▶ **Problem statement**:
Begin at the line containing "NA_HEADS = GROUP_WIDTH // NA_HEAD_DIM" in the data below and go on through the line containing "C_IN = 3 * DIFF_HEADS * DIFF_V", repeating each line exactly; include both ends and no other line.

· · · ·

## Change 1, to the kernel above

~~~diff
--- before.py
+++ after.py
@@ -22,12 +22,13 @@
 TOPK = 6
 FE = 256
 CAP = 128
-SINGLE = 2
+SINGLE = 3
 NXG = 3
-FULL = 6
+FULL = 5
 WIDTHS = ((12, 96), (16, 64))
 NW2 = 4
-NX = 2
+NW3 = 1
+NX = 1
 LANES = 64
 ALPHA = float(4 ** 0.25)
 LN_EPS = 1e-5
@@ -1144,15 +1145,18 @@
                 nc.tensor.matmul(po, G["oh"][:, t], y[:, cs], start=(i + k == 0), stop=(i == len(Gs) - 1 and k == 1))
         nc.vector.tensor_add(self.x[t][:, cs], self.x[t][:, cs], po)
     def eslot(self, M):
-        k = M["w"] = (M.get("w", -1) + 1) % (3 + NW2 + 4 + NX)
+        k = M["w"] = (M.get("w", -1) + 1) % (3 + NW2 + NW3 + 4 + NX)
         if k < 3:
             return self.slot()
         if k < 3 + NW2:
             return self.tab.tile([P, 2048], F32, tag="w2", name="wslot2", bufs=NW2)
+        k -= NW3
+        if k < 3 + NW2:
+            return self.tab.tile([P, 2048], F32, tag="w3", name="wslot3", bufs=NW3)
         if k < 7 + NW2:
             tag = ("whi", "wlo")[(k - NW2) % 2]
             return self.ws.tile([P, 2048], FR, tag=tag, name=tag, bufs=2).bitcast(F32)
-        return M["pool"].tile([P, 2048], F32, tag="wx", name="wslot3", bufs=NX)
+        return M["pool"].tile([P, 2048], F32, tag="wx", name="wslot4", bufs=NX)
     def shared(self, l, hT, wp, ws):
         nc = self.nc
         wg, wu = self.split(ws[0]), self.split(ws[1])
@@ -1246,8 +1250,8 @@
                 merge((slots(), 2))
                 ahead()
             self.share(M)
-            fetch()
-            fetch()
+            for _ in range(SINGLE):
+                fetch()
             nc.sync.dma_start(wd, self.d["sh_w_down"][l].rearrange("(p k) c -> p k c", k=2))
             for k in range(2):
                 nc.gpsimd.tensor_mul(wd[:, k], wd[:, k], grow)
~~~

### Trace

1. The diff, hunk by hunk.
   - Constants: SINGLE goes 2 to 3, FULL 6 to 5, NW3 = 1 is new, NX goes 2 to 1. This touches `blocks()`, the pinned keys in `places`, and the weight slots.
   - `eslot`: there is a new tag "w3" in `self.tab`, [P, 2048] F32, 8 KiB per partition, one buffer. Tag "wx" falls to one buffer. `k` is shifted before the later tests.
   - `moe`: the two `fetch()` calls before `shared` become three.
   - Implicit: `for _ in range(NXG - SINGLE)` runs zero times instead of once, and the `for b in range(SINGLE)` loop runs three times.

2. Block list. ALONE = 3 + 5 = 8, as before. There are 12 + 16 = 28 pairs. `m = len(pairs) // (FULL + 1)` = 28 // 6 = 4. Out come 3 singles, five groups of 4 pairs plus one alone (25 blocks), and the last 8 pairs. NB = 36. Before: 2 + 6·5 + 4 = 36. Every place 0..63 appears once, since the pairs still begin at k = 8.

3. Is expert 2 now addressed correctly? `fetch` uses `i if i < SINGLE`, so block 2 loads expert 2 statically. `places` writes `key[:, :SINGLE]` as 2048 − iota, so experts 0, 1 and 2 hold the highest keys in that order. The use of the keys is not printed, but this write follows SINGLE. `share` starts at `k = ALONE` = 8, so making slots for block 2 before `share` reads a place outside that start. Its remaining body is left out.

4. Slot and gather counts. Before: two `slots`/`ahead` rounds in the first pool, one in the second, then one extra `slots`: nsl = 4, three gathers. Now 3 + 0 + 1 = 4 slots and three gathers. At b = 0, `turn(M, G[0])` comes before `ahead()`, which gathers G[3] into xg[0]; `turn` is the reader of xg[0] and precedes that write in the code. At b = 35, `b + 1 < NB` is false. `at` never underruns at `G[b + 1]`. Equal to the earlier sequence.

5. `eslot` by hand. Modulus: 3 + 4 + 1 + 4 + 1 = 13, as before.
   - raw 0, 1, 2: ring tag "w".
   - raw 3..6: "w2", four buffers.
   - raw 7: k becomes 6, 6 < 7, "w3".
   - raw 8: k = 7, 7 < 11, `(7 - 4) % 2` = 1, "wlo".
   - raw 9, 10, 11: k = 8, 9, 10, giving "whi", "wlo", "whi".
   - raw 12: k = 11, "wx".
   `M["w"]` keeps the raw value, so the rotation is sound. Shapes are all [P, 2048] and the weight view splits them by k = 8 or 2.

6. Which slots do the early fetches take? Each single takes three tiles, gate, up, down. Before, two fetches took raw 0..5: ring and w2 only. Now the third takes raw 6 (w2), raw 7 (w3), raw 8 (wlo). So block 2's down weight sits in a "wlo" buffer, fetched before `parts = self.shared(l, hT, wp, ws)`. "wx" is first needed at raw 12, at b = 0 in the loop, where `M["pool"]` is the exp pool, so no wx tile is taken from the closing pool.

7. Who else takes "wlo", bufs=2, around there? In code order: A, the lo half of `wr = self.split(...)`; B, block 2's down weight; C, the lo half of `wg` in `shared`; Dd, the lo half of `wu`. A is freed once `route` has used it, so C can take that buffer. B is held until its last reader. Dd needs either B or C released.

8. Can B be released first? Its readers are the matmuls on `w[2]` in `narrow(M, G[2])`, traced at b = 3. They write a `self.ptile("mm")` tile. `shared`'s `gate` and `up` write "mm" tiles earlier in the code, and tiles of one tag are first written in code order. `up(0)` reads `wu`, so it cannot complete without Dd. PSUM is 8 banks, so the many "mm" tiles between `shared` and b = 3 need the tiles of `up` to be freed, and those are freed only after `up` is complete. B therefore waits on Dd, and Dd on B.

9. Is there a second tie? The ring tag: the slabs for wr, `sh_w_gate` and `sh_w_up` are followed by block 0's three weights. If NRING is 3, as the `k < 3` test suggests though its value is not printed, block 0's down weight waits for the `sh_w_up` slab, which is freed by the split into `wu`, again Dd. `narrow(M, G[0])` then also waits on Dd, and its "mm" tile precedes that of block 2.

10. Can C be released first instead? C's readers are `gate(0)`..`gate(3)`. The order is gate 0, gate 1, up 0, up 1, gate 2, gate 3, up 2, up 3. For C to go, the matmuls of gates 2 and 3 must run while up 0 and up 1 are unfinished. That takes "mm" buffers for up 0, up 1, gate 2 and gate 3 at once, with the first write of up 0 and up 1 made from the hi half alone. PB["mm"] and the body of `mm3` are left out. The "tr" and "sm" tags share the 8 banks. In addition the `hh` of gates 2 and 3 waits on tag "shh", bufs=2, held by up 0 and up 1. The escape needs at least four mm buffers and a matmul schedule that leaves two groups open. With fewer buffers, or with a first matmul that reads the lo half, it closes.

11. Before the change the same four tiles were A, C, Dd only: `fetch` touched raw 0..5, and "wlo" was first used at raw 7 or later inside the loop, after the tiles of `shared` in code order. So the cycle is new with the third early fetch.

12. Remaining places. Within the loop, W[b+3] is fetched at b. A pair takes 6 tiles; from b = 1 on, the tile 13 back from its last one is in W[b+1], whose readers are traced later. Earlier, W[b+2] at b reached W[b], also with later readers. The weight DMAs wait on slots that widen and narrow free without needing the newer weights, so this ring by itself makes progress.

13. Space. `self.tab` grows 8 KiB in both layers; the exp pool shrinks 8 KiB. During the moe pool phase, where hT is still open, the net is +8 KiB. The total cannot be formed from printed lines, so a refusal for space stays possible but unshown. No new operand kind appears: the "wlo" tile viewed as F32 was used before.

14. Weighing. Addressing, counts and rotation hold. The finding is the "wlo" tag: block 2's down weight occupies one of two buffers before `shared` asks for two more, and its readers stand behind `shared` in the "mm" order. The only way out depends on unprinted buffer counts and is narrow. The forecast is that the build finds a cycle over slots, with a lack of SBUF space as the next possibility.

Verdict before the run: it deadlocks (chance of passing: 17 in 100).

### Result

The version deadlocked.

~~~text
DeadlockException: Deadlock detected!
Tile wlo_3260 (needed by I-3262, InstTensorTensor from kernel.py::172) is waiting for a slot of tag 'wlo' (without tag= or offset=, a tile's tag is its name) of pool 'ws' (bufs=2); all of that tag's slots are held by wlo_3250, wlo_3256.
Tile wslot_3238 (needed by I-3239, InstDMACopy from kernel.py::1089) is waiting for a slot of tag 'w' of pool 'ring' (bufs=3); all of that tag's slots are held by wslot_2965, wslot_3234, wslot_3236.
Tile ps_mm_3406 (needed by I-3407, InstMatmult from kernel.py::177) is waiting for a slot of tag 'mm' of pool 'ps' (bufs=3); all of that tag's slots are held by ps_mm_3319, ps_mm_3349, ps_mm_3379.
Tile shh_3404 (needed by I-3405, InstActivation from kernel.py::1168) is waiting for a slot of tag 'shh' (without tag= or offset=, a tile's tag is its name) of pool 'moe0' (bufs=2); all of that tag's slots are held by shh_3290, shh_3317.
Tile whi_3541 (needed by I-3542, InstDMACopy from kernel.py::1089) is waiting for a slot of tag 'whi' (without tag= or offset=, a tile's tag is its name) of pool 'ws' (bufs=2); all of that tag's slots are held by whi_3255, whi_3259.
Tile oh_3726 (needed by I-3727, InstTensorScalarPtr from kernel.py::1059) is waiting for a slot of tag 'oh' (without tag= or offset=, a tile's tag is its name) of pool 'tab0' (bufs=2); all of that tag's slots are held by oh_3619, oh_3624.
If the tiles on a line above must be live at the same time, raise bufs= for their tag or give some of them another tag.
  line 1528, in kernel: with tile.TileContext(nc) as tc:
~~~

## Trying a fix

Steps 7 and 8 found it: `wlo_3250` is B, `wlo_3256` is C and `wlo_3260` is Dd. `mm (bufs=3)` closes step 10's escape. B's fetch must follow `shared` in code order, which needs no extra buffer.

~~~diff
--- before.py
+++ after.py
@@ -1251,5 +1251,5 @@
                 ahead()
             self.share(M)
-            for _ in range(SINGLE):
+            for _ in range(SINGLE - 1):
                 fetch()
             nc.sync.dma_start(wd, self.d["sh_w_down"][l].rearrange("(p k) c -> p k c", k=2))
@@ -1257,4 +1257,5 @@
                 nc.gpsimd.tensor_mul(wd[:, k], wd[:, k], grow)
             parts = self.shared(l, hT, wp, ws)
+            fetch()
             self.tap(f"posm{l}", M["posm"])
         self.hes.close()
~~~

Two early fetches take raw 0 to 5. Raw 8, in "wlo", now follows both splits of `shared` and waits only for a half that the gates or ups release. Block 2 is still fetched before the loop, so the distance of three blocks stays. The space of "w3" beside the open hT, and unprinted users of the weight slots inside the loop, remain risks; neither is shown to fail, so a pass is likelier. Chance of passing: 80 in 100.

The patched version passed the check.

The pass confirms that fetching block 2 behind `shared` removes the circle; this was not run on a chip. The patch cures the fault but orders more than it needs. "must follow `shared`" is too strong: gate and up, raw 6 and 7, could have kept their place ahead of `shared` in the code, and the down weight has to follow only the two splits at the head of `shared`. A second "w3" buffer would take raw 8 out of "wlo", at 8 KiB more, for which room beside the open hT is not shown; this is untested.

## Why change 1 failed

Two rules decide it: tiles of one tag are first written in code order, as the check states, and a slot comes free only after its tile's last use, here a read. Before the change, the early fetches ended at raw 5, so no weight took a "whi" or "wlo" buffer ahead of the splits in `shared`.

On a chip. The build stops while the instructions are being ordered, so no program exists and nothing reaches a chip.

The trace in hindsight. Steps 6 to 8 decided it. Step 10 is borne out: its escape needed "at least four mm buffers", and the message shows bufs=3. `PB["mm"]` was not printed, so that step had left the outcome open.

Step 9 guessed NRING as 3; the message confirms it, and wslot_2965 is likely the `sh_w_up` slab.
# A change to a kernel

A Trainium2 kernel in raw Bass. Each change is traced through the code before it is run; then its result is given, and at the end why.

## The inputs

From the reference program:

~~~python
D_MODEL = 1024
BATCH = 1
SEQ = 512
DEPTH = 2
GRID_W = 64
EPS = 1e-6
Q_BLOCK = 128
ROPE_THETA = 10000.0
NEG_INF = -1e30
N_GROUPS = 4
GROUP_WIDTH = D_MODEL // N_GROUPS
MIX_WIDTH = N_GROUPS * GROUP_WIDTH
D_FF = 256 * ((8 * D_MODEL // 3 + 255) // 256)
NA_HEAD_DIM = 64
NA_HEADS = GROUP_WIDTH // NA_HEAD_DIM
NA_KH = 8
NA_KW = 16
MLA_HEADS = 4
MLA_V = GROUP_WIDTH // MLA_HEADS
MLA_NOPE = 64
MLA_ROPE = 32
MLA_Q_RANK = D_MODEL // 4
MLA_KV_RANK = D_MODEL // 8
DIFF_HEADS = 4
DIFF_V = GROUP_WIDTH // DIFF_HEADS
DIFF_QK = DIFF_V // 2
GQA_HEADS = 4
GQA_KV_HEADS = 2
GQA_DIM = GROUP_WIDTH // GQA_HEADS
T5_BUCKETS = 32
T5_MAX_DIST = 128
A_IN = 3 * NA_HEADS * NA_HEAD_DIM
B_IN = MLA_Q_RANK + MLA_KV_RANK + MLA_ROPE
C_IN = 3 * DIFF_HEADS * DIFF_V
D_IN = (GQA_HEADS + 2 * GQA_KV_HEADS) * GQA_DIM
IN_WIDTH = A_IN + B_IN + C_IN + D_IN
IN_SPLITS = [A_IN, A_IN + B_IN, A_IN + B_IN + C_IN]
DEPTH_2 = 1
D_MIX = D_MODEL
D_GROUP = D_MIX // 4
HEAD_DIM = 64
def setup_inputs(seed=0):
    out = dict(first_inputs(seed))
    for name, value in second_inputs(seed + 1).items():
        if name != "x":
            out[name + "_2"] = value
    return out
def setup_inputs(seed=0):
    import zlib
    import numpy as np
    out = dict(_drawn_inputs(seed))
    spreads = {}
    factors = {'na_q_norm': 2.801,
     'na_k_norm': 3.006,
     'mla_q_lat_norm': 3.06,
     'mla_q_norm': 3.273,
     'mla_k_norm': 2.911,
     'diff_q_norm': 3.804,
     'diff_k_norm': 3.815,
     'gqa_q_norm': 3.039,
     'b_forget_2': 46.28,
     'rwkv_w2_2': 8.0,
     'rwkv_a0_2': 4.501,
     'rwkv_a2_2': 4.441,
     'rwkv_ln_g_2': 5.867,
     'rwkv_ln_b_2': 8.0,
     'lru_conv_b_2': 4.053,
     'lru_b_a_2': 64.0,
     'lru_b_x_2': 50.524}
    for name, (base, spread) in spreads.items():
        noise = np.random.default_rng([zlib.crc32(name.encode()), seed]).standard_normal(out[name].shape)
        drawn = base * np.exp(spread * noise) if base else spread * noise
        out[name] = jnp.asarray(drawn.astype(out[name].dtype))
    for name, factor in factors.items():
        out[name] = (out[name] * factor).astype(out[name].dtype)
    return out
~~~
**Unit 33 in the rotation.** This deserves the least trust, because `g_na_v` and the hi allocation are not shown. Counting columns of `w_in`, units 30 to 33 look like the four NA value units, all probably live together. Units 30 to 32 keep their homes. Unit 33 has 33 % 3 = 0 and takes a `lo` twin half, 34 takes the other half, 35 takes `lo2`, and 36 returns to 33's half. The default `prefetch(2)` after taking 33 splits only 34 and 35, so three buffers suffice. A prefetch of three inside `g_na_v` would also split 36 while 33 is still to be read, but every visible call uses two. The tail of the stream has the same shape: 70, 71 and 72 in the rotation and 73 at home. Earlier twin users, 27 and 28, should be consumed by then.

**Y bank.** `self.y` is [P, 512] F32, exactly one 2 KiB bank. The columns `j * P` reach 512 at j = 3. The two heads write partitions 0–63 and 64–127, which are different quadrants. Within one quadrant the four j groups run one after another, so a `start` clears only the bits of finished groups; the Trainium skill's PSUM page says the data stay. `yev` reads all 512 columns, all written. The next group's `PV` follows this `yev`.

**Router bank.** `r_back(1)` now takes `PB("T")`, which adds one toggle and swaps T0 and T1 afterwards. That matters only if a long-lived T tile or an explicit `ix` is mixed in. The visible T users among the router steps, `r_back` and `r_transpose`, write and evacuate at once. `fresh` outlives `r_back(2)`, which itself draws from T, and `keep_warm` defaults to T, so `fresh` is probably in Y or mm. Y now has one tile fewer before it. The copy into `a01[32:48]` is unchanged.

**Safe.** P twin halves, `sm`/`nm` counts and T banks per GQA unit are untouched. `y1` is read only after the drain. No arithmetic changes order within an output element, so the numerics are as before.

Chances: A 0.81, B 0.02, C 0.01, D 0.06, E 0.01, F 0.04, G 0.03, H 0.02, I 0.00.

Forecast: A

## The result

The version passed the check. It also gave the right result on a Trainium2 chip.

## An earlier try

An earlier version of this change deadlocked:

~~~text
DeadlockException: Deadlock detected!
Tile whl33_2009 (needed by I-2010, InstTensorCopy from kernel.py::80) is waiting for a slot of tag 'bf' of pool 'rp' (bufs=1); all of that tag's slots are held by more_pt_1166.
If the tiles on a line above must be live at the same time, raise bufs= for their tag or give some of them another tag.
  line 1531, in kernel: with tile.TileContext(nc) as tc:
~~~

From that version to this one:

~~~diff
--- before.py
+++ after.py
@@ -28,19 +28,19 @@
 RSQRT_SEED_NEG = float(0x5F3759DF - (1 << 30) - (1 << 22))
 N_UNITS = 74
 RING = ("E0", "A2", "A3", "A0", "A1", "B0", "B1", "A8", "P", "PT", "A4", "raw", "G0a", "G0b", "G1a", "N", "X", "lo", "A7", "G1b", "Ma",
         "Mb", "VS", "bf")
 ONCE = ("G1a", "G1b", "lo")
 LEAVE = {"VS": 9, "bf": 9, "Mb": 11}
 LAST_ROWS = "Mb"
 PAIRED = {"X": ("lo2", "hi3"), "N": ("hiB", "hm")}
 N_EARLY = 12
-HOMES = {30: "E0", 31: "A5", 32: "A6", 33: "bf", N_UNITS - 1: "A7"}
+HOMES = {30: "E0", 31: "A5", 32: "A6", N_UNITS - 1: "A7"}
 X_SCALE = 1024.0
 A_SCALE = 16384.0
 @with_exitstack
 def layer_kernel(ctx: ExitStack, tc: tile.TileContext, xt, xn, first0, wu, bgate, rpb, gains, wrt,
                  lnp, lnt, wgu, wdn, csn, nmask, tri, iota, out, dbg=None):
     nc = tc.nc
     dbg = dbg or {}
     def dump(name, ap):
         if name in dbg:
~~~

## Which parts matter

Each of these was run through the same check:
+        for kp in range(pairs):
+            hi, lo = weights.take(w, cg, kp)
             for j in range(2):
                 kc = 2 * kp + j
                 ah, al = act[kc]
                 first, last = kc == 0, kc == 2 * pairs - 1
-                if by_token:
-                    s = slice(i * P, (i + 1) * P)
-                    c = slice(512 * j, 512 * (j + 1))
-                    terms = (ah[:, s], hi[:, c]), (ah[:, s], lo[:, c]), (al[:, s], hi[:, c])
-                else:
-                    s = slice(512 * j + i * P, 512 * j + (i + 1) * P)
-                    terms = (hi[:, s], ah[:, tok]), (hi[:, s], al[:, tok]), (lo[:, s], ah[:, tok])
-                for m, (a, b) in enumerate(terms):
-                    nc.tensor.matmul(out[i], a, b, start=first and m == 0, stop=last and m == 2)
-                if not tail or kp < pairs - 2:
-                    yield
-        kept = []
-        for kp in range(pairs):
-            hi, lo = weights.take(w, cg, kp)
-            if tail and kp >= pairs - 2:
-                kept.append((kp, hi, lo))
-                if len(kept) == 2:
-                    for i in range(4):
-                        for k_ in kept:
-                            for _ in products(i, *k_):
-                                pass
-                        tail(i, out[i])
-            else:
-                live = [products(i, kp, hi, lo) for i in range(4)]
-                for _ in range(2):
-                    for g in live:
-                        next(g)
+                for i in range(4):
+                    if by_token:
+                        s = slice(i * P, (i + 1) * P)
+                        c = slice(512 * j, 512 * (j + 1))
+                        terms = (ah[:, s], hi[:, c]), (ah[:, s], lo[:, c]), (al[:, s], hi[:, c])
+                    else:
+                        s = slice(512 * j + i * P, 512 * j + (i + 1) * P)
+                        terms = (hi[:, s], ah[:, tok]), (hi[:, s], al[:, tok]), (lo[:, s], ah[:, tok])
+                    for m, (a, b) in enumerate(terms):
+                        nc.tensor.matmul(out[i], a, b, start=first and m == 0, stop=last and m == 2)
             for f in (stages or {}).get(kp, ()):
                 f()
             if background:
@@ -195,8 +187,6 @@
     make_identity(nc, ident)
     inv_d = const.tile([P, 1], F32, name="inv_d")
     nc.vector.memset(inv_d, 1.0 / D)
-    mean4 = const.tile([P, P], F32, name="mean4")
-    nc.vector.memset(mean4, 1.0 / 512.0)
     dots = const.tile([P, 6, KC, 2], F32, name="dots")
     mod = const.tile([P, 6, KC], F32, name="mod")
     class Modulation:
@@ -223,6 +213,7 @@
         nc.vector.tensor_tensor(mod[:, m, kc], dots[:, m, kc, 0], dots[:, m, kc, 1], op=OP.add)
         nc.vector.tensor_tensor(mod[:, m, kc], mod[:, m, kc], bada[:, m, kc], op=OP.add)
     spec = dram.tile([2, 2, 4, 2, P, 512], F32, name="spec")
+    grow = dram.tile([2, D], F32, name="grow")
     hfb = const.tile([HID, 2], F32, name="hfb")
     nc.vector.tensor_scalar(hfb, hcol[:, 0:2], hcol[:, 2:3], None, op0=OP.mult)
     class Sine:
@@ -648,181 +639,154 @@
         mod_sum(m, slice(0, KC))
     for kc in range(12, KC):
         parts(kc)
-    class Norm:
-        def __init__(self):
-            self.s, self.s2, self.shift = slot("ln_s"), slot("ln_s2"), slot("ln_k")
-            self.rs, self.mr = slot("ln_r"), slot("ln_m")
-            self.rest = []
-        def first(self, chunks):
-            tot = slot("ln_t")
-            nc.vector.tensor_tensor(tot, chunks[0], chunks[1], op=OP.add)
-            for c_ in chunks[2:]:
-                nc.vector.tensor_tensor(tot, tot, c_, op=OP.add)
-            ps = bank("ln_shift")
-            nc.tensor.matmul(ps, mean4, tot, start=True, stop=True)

· · · ·

▶ **Result of the exercise**:
NA_HEADS = GROUP_WIDTH // NA_HEAD_DIM
NA_KH = 8
NA_KW = 16
MLA_HEADS = 4
MLA_V = GROUP_WIDTH // MLA_HEADS
MLA_NOPE = 64
MLA_ROPE = 32
MLA_Q_RANK = D_MODEL // 4
MLA_KV_RANK = D_MODEL // 8
DIFF_HEADS = 4
DIFF_V = GROUP_WIDTH // DIFF_HEADS
DIFF_QK = DIFF_V // 2
GQA_HEADS = 4
GQA_KV_HEADS = 2
GQA_DIM = GROUP_WIDTH // GQA_HEADS
T5_BUCKETS = 32
T5_MAX_DIST = 128
A_IN = 3 * NA_HEADS * NA_HEAD_DIM
B_IN = MLA_Q_RANK + MLA_KV_RANK + MLA_ROPE
C_IN = 3 * DIFF_HEADS * DIFF_V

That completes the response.